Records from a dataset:

==================================================

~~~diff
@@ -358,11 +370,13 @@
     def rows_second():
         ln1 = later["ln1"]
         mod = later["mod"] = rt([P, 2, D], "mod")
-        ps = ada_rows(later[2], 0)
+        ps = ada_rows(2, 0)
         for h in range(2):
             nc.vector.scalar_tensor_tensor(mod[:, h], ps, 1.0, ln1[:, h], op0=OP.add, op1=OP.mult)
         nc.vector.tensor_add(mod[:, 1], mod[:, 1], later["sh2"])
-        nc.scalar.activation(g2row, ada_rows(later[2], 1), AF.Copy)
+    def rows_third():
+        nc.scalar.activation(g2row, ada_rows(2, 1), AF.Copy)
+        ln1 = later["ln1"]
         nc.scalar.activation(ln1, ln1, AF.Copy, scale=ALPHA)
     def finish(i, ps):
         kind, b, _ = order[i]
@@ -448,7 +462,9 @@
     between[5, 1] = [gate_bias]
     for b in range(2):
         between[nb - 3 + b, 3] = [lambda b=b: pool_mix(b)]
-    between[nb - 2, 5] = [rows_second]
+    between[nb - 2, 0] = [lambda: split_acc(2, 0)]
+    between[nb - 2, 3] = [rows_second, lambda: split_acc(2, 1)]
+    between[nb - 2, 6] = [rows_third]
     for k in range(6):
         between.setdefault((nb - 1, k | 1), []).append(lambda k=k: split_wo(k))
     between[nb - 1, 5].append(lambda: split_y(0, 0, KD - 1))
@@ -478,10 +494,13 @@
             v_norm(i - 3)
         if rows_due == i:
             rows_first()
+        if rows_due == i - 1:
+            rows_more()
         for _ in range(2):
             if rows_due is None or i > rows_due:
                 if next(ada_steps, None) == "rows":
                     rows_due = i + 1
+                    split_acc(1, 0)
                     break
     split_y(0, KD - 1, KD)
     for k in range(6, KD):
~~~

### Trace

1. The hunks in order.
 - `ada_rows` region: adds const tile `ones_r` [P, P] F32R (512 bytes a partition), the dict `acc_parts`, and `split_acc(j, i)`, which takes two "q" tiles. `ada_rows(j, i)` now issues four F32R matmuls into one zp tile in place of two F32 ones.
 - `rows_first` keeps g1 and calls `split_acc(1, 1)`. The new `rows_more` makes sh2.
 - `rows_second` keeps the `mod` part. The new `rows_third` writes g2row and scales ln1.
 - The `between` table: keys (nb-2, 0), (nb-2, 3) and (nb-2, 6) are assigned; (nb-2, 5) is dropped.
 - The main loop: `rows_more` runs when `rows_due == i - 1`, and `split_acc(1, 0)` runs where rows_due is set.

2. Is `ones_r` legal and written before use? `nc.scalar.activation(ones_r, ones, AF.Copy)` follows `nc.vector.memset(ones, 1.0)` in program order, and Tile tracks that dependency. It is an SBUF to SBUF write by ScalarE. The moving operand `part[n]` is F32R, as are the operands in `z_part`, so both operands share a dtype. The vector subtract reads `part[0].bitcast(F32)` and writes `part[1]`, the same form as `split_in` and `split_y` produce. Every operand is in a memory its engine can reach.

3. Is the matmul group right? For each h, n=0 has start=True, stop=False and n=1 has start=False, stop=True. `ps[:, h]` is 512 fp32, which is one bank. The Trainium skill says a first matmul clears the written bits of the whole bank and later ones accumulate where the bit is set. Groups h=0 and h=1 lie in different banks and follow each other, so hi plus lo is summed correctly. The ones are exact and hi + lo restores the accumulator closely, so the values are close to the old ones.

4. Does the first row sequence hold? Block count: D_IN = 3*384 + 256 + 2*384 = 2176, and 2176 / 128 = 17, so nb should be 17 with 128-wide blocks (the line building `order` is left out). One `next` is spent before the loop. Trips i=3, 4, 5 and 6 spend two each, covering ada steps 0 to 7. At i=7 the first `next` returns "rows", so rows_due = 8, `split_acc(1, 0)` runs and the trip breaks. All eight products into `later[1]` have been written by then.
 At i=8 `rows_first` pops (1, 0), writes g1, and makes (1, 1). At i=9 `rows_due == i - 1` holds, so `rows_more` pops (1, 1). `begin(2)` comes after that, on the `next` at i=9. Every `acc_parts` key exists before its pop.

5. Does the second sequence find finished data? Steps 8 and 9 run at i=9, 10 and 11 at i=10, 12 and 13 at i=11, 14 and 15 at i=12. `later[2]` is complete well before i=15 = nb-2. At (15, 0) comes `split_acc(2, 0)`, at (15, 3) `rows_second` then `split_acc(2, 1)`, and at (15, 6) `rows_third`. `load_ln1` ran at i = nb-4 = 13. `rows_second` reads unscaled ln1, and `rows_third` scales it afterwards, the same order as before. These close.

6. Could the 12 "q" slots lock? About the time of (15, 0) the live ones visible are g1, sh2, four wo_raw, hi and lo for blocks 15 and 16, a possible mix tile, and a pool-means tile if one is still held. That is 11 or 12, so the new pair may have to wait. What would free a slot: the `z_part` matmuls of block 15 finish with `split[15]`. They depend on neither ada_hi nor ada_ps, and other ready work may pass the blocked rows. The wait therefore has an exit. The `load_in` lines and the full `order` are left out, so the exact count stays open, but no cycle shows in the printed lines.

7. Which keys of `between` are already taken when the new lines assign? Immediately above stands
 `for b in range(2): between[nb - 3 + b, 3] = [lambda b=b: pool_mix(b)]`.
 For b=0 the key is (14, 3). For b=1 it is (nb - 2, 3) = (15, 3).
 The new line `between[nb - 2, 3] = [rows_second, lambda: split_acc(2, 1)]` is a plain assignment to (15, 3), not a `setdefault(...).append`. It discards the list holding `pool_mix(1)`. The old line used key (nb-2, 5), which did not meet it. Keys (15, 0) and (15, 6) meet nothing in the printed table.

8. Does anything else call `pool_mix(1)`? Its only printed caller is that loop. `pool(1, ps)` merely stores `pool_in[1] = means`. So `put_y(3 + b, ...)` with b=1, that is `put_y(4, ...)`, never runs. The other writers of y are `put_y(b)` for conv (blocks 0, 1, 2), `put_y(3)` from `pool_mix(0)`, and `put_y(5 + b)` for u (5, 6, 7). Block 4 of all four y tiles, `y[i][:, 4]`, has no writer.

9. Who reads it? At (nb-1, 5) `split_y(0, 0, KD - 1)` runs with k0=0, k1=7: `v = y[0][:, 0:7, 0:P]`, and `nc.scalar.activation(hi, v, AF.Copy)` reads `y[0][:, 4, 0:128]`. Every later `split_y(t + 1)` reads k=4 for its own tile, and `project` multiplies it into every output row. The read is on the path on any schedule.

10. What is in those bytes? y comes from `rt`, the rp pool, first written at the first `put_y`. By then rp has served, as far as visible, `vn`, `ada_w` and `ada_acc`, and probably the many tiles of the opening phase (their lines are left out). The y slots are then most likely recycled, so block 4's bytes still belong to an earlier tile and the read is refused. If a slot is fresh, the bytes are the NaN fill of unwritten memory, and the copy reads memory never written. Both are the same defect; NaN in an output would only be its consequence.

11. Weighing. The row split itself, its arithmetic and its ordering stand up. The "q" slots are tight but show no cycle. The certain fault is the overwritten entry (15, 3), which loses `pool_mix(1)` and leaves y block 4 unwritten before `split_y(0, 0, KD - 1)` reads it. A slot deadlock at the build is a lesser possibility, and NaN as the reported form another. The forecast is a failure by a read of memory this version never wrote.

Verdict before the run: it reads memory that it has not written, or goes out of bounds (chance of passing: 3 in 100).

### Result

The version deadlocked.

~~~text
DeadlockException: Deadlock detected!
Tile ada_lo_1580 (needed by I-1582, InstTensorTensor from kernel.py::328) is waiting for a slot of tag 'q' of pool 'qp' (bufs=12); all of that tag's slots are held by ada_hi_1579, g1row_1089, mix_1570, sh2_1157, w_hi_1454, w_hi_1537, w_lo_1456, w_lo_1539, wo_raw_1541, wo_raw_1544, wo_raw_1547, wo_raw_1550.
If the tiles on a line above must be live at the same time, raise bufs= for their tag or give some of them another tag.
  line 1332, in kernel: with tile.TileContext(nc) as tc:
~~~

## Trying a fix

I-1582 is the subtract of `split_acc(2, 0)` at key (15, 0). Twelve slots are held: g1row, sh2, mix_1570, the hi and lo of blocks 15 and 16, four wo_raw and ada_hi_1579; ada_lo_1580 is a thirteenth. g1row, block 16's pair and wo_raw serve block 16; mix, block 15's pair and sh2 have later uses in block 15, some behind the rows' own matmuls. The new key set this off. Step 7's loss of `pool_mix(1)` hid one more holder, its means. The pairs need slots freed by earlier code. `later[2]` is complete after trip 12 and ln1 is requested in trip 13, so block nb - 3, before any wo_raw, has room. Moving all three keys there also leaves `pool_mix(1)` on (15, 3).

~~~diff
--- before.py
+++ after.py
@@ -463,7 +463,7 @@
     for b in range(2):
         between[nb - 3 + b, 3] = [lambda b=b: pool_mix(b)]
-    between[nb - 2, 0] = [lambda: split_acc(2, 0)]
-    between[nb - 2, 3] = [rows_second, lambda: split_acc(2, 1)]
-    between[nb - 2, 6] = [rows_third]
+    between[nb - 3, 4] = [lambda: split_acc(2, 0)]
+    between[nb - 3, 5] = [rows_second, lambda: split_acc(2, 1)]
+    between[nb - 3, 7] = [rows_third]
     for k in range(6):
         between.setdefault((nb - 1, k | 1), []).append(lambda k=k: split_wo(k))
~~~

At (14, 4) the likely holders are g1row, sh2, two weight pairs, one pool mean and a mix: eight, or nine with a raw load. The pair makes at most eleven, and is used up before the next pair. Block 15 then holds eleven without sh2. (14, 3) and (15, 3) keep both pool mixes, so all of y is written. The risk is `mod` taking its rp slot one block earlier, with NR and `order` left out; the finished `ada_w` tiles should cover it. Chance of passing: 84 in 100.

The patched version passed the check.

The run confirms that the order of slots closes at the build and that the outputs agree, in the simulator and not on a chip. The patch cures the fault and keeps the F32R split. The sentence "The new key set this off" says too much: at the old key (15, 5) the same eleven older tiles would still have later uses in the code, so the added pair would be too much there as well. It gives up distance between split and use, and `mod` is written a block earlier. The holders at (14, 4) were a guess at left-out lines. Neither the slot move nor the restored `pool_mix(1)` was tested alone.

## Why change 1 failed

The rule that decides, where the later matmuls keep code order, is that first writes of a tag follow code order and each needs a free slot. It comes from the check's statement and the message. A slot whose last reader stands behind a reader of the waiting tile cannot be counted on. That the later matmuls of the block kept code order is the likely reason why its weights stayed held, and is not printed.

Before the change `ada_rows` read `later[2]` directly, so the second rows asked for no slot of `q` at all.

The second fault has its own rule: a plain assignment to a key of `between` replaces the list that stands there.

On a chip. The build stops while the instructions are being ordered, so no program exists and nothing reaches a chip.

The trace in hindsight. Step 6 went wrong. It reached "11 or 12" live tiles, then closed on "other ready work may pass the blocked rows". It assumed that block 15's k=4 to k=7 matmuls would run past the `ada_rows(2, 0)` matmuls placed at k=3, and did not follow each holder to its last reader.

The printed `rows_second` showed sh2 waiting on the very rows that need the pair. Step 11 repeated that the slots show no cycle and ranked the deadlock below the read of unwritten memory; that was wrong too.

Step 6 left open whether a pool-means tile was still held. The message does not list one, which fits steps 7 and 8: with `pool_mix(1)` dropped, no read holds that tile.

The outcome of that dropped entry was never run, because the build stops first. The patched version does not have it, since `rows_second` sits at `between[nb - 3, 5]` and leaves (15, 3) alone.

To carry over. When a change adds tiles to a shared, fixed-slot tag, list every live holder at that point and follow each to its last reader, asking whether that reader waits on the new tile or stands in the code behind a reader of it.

==================================================

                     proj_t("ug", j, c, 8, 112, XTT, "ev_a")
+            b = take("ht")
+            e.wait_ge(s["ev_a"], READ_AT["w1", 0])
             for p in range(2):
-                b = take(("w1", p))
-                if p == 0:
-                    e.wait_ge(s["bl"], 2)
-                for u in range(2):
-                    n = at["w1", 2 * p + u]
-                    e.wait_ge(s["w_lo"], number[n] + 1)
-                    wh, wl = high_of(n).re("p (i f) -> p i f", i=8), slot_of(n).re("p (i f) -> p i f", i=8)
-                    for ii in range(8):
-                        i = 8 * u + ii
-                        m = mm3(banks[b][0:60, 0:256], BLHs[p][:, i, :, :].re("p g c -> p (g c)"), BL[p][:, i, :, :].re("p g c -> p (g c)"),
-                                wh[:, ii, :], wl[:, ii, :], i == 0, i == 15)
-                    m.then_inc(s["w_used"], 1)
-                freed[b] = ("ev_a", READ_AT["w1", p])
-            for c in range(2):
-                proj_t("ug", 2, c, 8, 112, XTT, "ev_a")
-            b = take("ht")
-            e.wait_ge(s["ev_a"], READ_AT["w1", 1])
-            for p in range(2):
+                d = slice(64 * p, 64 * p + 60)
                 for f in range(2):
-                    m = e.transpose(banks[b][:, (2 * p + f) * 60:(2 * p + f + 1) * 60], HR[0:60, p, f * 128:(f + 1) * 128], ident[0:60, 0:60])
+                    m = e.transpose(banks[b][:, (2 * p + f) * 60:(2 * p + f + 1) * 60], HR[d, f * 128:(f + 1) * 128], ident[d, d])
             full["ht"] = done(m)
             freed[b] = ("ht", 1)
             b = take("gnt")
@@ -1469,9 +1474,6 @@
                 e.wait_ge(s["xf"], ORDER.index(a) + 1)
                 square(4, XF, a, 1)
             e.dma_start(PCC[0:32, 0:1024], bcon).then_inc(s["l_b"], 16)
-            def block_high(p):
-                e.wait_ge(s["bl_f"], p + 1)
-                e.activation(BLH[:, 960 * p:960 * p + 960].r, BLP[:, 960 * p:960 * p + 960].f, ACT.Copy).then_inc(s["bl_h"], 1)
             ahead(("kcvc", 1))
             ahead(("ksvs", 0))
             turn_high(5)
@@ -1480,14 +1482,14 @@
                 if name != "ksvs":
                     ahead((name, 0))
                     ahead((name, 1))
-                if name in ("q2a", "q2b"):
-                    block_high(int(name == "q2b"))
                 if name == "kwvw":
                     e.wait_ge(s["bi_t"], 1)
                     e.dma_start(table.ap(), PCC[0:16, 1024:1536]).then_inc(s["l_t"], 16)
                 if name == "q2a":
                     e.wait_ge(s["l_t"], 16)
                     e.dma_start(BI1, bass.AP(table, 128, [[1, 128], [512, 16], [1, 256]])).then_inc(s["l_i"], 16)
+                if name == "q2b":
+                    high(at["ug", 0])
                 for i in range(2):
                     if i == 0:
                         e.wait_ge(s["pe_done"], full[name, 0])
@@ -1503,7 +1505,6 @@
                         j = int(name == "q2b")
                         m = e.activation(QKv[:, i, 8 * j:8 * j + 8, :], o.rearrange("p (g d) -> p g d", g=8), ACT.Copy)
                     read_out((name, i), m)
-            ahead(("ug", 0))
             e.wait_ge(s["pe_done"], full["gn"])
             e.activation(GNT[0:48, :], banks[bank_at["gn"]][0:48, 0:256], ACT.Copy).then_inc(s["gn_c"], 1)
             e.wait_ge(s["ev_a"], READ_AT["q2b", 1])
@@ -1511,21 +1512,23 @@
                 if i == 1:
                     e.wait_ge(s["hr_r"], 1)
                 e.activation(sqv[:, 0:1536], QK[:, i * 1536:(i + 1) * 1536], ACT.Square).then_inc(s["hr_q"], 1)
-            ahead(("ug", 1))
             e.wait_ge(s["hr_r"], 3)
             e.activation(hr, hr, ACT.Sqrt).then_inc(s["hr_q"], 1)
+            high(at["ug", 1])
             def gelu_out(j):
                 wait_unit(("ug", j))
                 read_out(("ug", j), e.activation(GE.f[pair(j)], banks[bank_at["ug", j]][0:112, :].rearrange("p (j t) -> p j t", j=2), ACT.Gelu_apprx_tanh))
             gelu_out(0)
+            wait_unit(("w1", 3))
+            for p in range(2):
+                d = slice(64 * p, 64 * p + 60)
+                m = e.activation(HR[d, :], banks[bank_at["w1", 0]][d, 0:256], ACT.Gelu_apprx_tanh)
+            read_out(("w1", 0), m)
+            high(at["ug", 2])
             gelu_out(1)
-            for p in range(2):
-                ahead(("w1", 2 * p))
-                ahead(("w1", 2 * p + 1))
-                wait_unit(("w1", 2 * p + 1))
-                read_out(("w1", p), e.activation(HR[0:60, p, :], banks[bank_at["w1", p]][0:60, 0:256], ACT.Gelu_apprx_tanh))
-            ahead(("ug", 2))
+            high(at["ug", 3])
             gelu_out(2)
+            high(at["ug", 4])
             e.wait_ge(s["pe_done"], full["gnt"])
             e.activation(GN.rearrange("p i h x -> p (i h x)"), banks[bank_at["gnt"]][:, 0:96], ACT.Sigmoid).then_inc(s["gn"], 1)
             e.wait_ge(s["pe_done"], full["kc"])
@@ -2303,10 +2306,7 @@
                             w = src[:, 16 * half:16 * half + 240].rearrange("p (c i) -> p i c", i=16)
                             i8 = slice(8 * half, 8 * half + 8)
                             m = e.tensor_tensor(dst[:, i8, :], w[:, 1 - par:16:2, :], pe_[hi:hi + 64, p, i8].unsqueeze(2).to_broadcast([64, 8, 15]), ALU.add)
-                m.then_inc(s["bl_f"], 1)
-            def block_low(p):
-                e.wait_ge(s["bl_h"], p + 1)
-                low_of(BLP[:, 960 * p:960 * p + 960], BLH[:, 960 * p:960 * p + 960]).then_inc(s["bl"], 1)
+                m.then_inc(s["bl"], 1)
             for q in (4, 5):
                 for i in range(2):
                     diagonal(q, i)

==================================================

Task to complete. What is needed is each line of the entries that contains the word "above".

Solution.
7. Which keys of `between` are already taken when the new lines assign? Immediately above stands
If the tiles on a line above must be live at the same time, raise bufs= for their tag or give some of them another tag.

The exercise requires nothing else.